ACTIVITY
Count how many lines in the data hold "both". Only the number.

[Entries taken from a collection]
□ □ □

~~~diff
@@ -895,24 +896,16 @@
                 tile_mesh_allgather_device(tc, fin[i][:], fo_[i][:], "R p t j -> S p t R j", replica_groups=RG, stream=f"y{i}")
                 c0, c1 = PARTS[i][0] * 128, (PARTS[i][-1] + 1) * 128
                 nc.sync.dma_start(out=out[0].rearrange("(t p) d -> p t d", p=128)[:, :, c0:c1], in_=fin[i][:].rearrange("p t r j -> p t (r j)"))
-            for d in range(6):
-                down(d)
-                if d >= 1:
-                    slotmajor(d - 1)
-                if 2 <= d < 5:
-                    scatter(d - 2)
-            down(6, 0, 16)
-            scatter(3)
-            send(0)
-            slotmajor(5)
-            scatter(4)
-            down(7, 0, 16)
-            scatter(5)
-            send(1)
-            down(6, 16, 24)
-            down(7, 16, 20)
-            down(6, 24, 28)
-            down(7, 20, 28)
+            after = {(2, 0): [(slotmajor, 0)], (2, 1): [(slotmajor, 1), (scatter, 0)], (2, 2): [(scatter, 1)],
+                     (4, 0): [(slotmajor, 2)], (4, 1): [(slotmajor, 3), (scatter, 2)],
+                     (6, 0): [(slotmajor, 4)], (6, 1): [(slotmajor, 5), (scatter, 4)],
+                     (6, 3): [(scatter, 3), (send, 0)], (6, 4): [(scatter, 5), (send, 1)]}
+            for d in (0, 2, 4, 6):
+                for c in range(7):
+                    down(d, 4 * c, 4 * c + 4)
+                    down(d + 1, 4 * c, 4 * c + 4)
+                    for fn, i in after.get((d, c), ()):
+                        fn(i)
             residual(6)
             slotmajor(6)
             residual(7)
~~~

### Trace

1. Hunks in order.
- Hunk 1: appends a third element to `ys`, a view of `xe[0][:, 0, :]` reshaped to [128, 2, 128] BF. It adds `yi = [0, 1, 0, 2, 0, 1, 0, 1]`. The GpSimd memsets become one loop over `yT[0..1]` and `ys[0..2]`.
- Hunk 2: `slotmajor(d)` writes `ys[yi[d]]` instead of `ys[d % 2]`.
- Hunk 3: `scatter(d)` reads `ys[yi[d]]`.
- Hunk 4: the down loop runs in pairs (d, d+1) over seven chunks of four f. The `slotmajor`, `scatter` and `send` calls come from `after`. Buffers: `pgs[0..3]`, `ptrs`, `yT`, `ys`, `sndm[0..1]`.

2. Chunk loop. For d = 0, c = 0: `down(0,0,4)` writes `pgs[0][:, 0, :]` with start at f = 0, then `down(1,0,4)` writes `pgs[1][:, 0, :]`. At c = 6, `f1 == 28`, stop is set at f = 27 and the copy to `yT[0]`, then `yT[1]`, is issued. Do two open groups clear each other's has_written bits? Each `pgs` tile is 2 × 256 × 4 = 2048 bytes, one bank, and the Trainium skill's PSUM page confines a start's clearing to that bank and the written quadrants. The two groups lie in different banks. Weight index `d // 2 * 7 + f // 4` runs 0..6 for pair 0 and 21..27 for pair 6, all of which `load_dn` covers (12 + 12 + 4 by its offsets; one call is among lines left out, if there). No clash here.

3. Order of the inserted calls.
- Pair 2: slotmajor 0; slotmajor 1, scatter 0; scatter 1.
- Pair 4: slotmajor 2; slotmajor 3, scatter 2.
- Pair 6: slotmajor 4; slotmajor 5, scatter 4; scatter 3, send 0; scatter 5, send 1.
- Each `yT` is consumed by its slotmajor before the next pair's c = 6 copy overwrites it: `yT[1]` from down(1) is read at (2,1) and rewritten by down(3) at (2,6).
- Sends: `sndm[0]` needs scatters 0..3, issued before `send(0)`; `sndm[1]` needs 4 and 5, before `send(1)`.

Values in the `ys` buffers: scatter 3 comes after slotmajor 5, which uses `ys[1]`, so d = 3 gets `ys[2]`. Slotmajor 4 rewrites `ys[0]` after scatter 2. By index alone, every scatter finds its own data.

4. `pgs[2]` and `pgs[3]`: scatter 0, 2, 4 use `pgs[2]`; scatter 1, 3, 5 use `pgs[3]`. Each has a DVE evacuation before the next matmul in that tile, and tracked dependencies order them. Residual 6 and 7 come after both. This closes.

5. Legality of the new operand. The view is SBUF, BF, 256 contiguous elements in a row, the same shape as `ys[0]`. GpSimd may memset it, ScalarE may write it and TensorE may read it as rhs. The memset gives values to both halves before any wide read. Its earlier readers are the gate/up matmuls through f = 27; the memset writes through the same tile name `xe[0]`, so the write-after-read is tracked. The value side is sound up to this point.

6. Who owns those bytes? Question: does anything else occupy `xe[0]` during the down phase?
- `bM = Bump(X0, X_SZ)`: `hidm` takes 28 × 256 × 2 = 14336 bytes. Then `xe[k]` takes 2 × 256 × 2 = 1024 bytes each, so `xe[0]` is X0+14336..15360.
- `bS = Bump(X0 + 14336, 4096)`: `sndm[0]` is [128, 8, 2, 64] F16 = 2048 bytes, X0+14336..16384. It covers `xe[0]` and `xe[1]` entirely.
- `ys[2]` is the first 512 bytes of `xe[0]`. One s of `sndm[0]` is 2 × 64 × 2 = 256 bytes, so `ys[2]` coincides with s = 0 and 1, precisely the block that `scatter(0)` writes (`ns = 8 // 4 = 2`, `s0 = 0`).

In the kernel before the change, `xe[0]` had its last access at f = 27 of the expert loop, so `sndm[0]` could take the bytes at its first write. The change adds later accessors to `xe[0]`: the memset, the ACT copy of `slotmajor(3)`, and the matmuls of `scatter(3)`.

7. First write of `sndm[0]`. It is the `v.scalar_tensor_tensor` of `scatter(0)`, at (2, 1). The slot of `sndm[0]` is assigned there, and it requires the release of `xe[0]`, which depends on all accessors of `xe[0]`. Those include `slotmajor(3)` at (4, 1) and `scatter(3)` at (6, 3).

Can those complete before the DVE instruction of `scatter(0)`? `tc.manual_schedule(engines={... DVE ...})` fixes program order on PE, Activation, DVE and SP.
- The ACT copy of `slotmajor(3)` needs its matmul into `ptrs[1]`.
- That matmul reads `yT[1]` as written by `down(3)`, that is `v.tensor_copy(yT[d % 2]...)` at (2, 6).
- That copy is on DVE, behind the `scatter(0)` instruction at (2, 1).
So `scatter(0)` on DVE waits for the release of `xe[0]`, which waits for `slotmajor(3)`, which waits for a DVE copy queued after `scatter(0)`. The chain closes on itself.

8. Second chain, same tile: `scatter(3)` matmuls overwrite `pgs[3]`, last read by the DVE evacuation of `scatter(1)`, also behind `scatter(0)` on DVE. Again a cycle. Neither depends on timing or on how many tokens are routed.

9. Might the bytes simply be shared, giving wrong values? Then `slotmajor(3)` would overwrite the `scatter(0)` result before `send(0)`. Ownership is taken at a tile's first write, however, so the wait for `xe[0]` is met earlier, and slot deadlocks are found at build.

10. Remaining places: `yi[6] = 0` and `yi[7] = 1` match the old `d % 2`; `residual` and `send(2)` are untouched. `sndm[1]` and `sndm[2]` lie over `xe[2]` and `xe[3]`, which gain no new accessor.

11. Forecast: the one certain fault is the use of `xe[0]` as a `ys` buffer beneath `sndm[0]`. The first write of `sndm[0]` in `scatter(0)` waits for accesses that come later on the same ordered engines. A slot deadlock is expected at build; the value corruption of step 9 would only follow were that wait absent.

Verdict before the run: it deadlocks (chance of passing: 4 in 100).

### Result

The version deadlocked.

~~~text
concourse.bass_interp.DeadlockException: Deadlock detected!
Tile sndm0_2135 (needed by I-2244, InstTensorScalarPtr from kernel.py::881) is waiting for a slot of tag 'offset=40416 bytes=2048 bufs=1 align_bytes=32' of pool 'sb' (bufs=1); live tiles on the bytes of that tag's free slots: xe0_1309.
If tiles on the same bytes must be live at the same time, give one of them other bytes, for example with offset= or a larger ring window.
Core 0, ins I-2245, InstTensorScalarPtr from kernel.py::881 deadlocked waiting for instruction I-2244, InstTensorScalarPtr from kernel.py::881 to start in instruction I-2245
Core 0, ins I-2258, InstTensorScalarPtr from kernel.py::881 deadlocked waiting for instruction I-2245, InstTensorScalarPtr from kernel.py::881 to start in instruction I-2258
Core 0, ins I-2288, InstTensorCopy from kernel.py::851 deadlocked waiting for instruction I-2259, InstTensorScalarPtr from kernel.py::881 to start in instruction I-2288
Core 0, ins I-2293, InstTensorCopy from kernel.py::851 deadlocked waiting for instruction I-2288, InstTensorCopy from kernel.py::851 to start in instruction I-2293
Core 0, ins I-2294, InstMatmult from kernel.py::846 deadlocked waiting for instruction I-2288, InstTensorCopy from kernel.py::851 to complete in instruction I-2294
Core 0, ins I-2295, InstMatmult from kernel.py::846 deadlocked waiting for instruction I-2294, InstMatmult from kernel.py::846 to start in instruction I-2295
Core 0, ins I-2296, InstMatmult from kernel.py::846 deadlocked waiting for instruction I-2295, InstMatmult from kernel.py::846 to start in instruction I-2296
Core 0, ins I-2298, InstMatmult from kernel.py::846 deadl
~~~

□ □ □

FINISHED EXERCISE
2